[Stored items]
--- START ---

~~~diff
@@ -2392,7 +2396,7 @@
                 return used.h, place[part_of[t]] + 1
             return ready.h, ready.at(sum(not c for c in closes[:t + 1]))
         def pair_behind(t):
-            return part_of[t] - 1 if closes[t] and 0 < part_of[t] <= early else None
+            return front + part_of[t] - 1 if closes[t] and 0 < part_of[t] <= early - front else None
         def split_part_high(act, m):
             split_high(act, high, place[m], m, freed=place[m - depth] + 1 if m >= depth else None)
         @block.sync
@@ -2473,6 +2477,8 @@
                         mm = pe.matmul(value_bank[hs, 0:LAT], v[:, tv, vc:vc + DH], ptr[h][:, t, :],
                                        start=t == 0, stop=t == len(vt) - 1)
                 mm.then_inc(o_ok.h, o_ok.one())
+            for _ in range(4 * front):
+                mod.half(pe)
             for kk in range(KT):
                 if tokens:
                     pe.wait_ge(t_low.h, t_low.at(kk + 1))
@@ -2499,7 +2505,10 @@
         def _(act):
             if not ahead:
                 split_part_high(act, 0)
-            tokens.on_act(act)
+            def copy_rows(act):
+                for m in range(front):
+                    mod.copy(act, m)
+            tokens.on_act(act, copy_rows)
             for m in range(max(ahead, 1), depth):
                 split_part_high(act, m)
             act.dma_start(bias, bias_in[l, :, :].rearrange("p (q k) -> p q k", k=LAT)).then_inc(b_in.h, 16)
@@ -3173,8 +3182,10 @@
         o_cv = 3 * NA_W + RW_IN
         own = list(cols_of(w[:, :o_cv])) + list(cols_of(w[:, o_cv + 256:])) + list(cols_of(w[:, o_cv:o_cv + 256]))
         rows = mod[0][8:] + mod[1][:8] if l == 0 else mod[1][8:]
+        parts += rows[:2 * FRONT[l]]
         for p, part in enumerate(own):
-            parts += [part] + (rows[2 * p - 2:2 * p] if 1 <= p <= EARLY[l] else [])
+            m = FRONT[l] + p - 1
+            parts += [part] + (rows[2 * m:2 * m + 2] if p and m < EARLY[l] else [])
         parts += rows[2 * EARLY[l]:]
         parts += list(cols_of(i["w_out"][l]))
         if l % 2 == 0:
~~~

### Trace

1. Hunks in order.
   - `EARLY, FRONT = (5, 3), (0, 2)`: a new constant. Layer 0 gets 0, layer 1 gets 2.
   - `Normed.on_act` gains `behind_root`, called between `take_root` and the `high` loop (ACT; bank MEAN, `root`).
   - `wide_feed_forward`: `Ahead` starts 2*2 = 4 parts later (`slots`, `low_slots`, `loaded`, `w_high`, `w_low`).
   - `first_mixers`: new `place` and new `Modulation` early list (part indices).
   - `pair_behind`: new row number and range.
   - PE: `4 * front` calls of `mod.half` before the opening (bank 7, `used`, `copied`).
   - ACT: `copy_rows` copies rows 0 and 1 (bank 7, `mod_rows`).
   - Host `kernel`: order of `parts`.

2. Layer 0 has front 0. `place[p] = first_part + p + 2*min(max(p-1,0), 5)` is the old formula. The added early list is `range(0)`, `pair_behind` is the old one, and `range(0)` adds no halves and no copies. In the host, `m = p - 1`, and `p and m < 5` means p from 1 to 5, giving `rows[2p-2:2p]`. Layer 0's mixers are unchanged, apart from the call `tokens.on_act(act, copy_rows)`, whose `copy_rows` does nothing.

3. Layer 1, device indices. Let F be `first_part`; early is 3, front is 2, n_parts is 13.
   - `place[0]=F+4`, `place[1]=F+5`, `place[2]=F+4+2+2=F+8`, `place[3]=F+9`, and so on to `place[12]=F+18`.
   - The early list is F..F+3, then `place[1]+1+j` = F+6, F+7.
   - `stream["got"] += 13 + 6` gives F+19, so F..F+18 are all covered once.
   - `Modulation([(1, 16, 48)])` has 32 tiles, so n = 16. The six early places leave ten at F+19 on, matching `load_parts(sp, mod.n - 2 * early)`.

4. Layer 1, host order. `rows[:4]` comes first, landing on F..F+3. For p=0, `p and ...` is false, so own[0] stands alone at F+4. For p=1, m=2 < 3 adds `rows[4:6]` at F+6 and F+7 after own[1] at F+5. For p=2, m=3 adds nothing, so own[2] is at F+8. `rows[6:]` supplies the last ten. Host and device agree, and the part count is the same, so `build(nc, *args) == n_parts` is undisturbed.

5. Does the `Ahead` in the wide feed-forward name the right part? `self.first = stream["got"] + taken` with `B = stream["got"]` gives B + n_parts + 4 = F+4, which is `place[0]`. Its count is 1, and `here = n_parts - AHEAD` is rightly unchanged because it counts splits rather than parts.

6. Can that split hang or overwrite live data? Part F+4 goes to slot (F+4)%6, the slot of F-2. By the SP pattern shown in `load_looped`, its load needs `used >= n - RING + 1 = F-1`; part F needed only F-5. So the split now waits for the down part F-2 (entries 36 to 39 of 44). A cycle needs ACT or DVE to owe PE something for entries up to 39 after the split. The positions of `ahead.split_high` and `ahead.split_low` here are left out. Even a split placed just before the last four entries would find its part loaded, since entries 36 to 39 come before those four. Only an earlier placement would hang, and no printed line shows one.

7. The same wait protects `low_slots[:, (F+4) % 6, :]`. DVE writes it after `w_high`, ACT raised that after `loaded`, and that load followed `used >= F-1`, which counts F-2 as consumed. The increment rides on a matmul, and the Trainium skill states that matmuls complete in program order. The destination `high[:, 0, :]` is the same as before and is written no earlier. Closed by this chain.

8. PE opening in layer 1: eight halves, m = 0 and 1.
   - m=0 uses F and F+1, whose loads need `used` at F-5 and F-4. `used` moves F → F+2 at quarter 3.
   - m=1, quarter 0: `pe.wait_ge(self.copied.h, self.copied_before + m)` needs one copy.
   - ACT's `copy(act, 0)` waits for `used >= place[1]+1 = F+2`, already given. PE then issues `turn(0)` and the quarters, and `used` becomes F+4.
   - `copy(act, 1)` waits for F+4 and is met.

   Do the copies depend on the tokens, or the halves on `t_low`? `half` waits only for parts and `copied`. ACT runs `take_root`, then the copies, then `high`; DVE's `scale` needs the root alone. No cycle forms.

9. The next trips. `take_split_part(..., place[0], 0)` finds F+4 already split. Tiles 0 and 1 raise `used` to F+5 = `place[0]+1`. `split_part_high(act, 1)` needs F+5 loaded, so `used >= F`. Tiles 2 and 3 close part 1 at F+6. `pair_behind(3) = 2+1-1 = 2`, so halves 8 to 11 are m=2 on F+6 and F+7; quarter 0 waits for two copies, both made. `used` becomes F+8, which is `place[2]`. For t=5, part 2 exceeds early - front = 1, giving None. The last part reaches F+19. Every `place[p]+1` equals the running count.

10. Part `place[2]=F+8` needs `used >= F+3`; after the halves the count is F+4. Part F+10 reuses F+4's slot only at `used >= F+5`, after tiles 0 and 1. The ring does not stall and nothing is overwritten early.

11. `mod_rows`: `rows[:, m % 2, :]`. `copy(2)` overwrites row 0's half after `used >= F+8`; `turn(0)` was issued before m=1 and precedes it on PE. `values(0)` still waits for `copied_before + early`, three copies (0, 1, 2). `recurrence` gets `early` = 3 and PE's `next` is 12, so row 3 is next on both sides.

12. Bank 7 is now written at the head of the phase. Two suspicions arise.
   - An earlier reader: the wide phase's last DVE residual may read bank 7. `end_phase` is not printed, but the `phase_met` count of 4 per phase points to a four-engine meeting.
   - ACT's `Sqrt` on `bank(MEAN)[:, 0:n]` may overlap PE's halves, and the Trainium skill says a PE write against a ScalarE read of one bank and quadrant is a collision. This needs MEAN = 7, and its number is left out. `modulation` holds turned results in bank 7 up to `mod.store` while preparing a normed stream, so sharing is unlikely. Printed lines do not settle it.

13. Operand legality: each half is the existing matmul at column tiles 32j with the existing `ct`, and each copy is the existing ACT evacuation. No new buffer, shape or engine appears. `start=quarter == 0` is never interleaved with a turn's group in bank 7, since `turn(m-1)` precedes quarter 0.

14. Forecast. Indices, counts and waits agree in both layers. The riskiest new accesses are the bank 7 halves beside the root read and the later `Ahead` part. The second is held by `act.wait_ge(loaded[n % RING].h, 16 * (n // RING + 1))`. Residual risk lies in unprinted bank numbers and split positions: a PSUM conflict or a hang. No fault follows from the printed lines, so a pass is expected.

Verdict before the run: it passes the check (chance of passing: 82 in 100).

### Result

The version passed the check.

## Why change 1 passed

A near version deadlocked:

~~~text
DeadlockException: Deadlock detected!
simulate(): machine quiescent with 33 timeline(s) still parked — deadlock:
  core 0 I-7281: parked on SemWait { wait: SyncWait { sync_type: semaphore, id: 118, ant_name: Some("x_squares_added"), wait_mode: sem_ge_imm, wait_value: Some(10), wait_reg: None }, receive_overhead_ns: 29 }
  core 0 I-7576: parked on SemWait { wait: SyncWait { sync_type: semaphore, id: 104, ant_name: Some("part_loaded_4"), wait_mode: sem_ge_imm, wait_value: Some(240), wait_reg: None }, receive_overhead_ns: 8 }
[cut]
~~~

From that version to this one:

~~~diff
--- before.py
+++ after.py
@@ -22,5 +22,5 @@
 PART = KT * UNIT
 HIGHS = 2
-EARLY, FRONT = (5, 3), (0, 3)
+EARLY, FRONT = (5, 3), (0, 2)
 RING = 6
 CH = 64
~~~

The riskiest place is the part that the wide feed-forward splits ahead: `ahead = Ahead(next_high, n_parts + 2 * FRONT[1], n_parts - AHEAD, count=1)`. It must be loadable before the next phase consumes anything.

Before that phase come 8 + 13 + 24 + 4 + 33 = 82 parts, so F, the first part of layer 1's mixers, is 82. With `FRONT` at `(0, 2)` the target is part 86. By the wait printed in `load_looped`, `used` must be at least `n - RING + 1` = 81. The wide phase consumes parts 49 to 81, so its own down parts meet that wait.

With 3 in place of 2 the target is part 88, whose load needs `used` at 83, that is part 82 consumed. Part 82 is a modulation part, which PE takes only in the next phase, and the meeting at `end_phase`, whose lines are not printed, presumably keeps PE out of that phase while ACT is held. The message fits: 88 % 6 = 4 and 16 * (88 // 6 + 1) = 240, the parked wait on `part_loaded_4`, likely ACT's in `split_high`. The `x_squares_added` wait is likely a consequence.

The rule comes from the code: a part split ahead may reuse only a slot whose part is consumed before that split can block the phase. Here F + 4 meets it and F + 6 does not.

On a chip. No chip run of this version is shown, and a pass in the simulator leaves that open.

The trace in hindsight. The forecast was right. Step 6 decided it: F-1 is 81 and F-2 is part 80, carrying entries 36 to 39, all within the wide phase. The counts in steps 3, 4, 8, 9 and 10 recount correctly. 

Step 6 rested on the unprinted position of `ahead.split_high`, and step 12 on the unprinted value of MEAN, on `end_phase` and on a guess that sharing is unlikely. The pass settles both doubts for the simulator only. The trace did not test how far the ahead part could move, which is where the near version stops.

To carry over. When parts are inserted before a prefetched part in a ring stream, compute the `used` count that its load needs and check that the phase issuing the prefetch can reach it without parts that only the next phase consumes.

--- END ---

**WORK TO COMPLETE**
I'd like the lines above from the one with "8. PE opening" up to and including the one with "and is met." copied exactly, with no other lines.

**RESPONSE TO THE EXERCISE**
8. PE opening in layer 1: eight halves, m = 0 and 1.
   - m=0 uses F and F+1, whose loads need `used` at F-5 and F-4. `used` moves F → F+2 at quarter 3.
   - m=1, quarter 0: `pe.wait_ge(self.copied.h, self.copied_before + m)` needs one copy.
   - ACT's `copy(act, 0)` waits for `used >= place[1]+1 = F+2`, already given. PE then issues `turn(0)` and the quarters, and `used` becomes F+4.
   - `copy(act, 1)` waits for F+4 and is met.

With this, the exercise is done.